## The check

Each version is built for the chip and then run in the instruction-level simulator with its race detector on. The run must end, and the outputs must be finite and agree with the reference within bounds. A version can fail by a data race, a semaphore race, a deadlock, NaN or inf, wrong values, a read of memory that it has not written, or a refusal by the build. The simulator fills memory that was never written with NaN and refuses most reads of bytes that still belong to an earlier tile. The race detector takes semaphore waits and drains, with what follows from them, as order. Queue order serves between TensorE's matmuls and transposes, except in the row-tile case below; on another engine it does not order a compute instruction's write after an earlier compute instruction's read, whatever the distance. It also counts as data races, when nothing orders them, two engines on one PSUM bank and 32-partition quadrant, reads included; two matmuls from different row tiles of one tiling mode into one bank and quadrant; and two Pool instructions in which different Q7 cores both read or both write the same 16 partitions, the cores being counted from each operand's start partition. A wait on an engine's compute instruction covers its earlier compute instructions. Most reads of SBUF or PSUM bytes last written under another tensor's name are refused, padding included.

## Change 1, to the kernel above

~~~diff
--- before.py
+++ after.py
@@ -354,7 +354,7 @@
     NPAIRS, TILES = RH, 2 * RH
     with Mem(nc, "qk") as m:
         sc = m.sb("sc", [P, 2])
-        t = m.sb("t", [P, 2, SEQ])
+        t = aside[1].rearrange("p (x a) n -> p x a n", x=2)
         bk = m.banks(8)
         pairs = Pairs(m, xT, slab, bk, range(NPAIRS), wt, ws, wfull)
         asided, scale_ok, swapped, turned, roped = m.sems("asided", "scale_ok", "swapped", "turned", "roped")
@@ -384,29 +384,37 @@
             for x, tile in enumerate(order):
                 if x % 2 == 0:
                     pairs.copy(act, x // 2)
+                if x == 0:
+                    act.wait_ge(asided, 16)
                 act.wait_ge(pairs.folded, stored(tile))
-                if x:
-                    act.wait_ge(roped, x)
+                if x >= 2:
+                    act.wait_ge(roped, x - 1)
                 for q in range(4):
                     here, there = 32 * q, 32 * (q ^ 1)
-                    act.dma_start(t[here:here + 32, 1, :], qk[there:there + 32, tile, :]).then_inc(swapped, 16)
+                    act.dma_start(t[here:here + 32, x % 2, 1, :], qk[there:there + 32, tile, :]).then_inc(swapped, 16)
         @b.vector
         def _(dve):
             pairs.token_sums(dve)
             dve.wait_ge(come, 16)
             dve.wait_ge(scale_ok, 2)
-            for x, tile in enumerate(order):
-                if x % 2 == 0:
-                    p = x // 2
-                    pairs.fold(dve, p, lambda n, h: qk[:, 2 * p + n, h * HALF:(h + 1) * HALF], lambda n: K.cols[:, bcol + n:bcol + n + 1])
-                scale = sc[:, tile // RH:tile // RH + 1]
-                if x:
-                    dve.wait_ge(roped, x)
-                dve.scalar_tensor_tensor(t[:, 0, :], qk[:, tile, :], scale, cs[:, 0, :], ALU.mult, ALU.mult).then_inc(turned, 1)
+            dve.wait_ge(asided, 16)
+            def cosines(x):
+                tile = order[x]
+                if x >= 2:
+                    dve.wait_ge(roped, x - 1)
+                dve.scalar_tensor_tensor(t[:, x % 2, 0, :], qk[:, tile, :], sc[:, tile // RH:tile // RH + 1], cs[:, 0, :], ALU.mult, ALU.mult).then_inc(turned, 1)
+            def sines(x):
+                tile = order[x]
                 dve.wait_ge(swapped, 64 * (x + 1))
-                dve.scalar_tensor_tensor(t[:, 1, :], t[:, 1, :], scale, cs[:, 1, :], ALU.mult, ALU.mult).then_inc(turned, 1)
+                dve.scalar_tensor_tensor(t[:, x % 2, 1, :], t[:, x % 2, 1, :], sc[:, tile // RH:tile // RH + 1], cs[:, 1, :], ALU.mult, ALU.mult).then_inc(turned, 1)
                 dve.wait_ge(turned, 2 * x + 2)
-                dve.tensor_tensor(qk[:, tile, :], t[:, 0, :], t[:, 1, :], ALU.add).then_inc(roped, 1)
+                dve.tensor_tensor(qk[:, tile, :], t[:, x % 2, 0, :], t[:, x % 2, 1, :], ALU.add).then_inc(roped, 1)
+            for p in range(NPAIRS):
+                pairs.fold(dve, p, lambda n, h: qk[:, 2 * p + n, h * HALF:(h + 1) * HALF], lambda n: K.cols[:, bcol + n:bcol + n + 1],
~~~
-*-
The output should be exactly the lines from the one containing "t[:, 1, :], ALU.add).then_inc(roped, 1)" to the final line of the listing above, inclusive.

● Response:
-                dve.tensor_tensor(qk[:, tile, :], t[:, 0, :], t[:, 1, :], ALU.add).then_inc(roped, 1)
+                dve.tensor_tensor(qk[:, tile, :], t[:, x % 2, 0, :], t[:, x % 2, 1, :], ALU.add).then_inc(roped, 1)
+            for p in range(NPAIRS):
+                pairs.fold(dve, p, lambda n, h: qk[:, 2 * p + n, h * HALF:(h + 1) * HALF], lambda n: K.cols[:, bcol + n:bcol + n + 1],
~~~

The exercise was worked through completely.